- _Work task_: Search each line below for "steps", then return the lines where it appears.

[Source records]
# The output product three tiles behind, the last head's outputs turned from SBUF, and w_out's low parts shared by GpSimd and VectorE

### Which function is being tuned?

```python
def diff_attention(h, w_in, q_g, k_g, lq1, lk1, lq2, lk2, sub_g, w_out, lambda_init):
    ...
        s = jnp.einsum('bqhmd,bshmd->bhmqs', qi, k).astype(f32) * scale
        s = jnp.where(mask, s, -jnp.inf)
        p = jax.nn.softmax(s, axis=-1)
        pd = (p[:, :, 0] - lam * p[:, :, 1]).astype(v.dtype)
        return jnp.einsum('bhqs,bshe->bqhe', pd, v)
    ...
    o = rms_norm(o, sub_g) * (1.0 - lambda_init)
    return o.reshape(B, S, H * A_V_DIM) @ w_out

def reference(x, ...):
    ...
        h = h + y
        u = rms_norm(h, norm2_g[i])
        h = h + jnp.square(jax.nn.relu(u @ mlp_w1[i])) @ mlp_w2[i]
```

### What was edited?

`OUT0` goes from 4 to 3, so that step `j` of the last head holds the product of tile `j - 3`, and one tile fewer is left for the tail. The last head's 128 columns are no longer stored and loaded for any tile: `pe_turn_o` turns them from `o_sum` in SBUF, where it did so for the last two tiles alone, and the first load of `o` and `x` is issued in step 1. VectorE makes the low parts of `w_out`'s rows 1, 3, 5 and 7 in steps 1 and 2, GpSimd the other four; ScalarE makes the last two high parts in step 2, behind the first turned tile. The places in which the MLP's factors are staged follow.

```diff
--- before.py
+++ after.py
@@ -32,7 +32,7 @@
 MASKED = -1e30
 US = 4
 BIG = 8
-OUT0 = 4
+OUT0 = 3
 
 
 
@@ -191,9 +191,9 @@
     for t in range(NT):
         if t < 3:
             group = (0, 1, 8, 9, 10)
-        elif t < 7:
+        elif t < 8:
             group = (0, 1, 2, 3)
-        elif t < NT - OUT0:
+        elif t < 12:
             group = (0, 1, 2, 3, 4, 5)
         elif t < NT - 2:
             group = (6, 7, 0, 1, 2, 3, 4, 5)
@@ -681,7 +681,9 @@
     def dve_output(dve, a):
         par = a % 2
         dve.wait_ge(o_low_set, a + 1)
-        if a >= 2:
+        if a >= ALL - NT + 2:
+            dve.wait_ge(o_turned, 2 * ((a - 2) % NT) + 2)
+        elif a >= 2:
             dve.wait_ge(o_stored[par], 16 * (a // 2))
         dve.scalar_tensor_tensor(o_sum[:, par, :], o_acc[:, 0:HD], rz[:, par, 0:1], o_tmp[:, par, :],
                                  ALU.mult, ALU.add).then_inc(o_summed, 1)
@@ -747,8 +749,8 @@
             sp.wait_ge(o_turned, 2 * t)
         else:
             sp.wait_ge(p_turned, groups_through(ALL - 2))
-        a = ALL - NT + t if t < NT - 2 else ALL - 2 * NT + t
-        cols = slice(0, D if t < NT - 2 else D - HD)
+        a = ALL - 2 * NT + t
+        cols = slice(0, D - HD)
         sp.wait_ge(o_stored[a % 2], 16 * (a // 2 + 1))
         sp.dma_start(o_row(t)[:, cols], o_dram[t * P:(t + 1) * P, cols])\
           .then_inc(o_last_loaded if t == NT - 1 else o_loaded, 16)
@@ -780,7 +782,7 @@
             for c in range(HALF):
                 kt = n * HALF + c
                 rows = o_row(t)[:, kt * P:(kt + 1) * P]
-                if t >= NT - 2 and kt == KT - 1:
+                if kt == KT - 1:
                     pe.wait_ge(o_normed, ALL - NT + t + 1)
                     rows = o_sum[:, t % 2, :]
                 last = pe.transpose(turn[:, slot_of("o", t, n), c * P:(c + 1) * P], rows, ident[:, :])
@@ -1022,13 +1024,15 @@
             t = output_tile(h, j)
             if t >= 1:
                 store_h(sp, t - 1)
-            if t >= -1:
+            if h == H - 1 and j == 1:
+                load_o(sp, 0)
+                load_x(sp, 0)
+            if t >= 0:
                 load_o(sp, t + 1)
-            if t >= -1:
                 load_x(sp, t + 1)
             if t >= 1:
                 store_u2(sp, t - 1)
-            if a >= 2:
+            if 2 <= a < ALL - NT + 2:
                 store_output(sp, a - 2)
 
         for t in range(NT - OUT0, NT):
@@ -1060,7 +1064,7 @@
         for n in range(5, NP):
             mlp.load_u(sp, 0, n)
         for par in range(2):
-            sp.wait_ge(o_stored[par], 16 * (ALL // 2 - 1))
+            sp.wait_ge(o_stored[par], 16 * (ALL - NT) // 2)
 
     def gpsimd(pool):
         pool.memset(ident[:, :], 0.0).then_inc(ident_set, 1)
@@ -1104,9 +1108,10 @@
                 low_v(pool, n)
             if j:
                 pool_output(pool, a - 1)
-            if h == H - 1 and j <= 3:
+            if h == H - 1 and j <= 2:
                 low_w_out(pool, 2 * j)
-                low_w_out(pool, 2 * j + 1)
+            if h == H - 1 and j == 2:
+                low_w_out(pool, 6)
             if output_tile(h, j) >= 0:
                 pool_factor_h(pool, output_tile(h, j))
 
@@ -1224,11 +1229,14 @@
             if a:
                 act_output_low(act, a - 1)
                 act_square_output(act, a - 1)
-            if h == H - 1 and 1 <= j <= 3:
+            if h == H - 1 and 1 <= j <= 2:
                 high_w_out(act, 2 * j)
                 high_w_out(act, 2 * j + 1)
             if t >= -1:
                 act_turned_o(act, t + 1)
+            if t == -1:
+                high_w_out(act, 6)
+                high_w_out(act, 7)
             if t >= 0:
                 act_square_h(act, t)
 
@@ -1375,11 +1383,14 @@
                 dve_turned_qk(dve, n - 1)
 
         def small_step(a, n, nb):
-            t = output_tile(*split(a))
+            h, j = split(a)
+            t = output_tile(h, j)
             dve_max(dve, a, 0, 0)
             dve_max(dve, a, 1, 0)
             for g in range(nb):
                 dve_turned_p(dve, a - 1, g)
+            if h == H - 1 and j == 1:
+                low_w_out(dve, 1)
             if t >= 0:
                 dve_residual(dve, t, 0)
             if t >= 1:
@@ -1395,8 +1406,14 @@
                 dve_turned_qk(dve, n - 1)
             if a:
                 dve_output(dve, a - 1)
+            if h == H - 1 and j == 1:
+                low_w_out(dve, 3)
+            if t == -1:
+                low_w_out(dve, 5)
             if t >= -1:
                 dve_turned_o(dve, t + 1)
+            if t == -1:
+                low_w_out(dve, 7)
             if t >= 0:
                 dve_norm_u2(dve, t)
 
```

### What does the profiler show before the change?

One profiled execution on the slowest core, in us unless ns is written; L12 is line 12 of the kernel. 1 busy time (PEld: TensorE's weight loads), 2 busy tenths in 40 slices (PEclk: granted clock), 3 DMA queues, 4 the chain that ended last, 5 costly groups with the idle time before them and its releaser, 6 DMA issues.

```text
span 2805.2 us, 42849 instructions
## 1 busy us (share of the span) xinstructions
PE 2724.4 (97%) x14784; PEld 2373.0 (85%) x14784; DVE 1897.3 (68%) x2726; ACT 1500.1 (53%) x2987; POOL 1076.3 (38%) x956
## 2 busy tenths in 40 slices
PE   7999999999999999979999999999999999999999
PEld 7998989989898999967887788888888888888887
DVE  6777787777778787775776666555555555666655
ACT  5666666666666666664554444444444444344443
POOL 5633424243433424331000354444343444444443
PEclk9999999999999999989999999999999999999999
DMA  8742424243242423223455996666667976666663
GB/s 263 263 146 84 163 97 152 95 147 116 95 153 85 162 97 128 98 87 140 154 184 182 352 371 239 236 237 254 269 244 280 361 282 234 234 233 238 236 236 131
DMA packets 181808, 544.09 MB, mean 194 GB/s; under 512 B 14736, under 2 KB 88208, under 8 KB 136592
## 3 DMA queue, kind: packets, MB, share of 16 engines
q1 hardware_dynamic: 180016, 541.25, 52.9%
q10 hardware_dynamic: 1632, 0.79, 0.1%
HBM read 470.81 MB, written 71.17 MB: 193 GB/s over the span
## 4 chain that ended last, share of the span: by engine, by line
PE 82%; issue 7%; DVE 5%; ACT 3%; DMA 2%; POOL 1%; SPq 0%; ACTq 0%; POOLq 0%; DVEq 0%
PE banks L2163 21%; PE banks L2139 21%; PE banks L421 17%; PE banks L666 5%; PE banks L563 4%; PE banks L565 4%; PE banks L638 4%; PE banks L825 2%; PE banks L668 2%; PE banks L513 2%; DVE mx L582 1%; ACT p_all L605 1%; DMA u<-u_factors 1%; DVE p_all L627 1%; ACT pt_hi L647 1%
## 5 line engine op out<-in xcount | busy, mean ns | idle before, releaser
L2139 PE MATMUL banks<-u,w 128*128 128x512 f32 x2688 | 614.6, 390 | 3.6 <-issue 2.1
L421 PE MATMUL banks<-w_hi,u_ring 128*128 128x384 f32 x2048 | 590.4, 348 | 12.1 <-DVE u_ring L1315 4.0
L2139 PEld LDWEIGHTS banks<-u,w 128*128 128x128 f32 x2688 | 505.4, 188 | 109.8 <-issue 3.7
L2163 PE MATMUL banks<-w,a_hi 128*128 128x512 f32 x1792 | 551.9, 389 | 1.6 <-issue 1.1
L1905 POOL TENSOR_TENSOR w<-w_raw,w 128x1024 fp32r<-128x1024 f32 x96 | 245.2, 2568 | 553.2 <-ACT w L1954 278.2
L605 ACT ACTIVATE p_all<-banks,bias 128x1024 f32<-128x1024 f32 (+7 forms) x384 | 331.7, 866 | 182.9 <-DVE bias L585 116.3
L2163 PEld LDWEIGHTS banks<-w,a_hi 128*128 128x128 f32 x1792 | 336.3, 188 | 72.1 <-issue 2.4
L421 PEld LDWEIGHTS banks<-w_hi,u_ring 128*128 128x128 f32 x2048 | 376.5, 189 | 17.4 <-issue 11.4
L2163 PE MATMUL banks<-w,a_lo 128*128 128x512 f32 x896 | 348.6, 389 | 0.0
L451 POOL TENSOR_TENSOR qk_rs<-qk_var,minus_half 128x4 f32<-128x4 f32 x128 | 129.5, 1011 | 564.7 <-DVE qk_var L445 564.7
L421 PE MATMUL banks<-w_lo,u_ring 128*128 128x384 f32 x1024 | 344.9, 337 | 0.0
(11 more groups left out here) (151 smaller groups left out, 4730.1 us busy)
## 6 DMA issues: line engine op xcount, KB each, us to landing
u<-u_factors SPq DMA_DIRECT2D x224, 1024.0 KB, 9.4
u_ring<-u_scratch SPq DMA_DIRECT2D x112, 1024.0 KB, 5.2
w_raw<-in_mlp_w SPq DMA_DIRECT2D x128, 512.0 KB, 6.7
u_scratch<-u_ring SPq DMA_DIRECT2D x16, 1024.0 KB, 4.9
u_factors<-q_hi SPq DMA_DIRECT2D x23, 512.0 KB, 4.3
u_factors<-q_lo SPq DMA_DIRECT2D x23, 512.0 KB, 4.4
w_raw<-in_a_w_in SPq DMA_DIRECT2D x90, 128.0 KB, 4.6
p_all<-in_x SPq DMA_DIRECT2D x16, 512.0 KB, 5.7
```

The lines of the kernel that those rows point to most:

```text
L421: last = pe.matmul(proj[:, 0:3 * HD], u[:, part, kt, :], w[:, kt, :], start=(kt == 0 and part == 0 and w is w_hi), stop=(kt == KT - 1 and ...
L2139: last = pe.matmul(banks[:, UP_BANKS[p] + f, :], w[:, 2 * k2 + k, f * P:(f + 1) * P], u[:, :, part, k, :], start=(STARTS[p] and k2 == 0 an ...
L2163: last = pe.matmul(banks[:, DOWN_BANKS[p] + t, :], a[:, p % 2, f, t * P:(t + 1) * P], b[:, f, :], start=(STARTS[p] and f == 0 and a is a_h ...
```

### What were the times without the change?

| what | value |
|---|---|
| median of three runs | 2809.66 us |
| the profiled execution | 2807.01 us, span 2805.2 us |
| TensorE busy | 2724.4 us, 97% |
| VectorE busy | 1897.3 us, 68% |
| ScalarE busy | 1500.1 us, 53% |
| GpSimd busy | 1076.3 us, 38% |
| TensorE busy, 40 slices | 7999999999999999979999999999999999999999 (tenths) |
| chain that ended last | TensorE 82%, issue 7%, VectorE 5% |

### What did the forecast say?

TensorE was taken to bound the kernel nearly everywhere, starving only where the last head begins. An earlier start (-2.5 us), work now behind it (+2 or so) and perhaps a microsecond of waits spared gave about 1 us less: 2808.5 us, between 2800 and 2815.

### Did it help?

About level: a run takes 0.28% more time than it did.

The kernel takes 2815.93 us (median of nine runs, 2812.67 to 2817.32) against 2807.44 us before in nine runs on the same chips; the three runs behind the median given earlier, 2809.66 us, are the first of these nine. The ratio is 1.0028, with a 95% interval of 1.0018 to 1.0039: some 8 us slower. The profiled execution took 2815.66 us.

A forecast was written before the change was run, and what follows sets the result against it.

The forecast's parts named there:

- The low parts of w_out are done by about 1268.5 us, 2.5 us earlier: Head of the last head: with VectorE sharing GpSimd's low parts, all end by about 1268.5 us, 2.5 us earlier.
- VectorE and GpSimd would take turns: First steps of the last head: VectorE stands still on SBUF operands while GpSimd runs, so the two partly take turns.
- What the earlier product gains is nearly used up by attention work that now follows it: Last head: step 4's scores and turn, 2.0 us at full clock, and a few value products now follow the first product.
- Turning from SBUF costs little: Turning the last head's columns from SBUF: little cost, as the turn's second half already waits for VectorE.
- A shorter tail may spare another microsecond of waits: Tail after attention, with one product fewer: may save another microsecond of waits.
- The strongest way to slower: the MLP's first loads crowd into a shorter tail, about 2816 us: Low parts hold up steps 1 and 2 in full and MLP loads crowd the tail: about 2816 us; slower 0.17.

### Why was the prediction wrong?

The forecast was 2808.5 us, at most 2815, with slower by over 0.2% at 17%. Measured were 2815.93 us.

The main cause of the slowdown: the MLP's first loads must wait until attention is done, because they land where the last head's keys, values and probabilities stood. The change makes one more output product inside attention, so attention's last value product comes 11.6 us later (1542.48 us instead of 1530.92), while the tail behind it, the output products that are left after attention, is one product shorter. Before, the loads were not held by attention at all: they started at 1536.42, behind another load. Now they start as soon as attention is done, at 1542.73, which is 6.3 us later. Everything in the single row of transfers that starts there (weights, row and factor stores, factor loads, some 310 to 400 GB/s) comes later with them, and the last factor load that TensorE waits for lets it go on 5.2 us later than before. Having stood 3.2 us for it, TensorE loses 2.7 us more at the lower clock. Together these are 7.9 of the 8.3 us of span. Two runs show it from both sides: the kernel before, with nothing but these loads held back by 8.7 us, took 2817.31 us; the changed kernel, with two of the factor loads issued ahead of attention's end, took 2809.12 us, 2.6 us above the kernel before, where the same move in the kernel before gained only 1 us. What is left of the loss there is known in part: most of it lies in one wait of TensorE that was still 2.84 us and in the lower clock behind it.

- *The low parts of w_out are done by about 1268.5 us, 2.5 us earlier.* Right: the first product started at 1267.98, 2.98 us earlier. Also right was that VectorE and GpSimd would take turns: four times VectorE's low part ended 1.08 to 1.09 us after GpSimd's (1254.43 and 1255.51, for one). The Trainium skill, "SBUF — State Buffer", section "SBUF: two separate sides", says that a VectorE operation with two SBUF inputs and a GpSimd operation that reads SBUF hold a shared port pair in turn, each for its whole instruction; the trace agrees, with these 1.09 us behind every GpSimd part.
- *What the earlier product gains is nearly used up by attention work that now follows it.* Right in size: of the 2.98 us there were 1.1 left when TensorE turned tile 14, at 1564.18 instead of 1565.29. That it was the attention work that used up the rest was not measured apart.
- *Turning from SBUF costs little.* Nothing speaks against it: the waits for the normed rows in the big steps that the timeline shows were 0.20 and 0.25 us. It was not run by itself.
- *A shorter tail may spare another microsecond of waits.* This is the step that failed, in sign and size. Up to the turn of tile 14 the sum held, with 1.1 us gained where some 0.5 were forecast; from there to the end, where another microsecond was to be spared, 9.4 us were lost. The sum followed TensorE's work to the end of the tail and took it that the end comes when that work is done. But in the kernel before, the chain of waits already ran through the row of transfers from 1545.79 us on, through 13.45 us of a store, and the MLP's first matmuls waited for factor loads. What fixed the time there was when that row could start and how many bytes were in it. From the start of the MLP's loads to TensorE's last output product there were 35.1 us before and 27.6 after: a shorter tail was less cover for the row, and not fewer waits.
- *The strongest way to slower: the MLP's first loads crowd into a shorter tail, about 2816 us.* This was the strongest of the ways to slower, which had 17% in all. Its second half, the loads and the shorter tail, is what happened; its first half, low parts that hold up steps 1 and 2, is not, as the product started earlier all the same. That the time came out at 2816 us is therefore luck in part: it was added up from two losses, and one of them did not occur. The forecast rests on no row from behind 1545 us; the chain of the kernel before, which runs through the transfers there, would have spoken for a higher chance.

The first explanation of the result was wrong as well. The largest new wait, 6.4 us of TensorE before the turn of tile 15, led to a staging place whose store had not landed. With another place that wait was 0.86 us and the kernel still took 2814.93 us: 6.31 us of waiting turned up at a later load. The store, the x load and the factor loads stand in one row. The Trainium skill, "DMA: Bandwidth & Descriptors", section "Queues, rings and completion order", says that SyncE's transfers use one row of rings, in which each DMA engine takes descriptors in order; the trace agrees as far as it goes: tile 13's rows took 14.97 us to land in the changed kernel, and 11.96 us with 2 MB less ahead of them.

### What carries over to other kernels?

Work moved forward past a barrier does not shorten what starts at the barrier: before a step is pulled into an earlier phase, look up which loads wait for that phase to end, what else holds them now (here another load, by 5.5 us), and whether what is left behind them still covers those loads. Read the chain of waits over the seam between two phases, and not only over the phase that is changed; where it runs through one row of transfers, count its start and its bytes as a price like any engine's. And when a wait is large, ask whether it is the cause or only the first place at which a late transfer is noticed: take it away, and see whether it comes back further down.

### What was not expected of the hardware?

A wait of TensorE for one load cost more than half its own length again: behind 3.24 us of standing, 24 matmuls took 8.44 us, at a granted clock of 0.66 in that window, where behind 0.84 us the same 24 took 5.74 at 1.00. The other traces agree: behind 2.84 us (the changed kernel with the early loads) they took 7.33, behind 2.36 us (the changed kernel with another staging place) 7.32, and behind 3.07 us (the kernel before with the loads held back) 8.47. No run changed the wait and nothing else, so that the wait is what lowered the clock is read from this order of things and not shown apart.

- _Result of this exercise_:
`OUT0` goes from 4 to 3, so that step `j` of the last head holds the product of tile `j - 3`, and one tile fewer is left for the tail. The last head's 128 columns are no longer stored and loaded for any tile: `pe_turn_o` turns them from `o_sum` in SBUF, where it did so for the last two tiles alone, and the first load of `o` and `x` is issued in step 1. VectorE makes the low parts of `w_out`'s rows 1, 3, 5 and 7 in steps 1 and 2, GpSimd the other four; ScalarE makes the last two high parts in step 2, behind the first turned tile. The places in which the MLP's factors are staged follow.
- VectorE and GpSimd would take turns: First steps of the last head: VectorE stands still on SBUF operands while GpSimd runs, so the two partly take turns.
- The strongest way to slower: the MLP's first loads crowd into a shorter tail, about 2816 us: Low parts hold up steps 1 and 2 in full and MLP loads crowd the tail: about 2816 us; slower 0.17.
- *Turning from SBUF costs little.* Nothing speaks against it: the waits for the normed rows in the big steps that the timeline shows were 0.20 and 0.25 us. It was not run by itself.
- *The strongest way to slower: the MLP's first loads crowd into a shorter tail, about 2816 us.* This was the strongest of the ways to slower, which had 17% in all. Its second half, the loads and the shorter tail, is what happened; its first half, low parts that hold up steps 1 and 2, is not, as the product started earlier all the same. That the time came out at 2816 us is therefore luck in part: it was added up from two losses, and one of them did not occur. The forecast rests on no row from behind 1545 us; the chain of the kernel before, which runs through the transfers there, would have spoken for a higher chance.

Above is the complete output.